• _What the task requires_: Below is a block of entries; repeat exactly the lines starting at the line that contains "reads VectorE's bank" and ending at the line that contains "read those banks.", both included.

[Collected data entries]
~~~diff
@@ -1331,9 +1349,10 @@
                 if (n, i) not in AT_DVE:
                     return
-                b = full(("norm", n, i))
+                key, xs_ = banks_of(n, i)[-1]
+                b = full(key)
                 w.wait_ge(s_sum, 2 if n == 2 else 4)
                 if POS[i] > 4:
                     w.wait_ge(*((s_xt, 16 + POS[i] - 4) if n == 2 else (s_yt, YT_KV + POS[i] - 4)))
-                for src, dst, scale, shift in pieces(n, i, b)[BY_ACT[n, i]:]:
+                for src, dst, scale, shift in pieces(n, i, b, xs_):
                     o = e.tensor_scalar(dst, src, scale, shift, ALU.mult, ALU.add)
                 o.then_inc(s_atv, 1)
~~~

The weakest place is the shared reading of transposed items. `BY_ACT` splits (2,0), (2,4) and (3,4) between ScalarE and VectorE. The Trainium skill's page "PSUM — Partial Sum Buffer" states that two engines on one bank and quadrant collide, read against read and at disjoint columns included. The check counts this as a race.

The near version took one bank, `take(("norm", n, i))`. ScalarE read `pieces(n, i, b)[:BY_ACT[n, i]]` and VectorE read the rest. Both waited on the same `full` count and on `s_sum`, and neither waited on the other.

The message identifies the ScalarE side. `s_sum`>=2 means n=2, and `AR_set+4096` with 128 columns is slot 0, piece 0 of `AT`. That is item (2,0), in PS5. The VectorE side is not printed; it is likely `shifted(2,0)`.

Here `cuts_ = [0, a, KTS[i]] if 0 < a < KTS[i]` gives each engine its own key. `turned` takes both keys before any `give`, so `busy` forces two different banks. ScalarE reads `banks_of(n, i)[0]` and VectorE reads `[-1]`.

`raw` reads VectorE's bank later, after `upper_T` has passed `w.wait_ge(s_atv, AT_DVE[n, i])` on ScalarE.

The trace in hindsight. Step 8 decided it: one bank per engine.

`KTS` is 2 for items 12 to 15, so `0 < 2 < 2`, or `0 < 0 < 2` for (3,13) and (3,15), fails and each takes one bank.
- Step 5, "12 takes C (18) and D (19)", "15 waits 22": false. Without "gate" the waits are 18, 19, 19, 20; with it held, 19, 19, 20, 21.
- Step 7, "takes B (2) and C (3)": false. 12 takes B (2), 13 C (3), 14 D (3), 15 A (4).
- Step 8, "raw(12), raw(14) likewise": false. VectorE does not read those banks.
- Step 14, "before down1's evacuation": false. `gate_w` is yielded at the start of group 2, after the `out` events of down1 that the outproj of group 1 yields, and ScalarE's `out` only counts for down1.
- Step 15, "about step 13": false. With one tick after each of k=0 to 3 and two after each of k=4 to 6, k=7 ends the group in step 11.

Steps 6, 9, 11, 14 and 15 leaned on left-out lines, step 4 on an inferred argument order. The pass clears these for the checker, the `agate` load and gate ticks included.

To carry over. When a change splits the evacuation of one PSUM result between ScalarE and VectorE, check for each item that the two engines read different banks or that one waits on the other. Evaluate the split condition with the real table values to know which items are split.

• _The completed task_:
`raw` reads VectorE's bank later, after `upper_T` has passed `w.wait_ge(s_atv, AT_DVE[n, i])` on ScalarE.

The trace in hindsight. Step 8 decided it: one bank per engine.

`KTS` is 2 for items 12 to 15, so `0 < 2 < 2`, or `0 < 0 < 2` for (3,13) and (3,15), fails and each takes one bank.
- Step 5, "12 takes C (18) and D (19)", "15 waits 22": false. Without "gate" the waits are 18, 19, 19, 20; with it held, 19, 19, 20, 21.
- Step 7, "takes B (2) and C (3)": false. 12 takes B (2), 13 C (3), 14 D (3), 15 A (4).
- Step 8, "raw(12), raw(14) likewise": false. VectorE does not read those banks.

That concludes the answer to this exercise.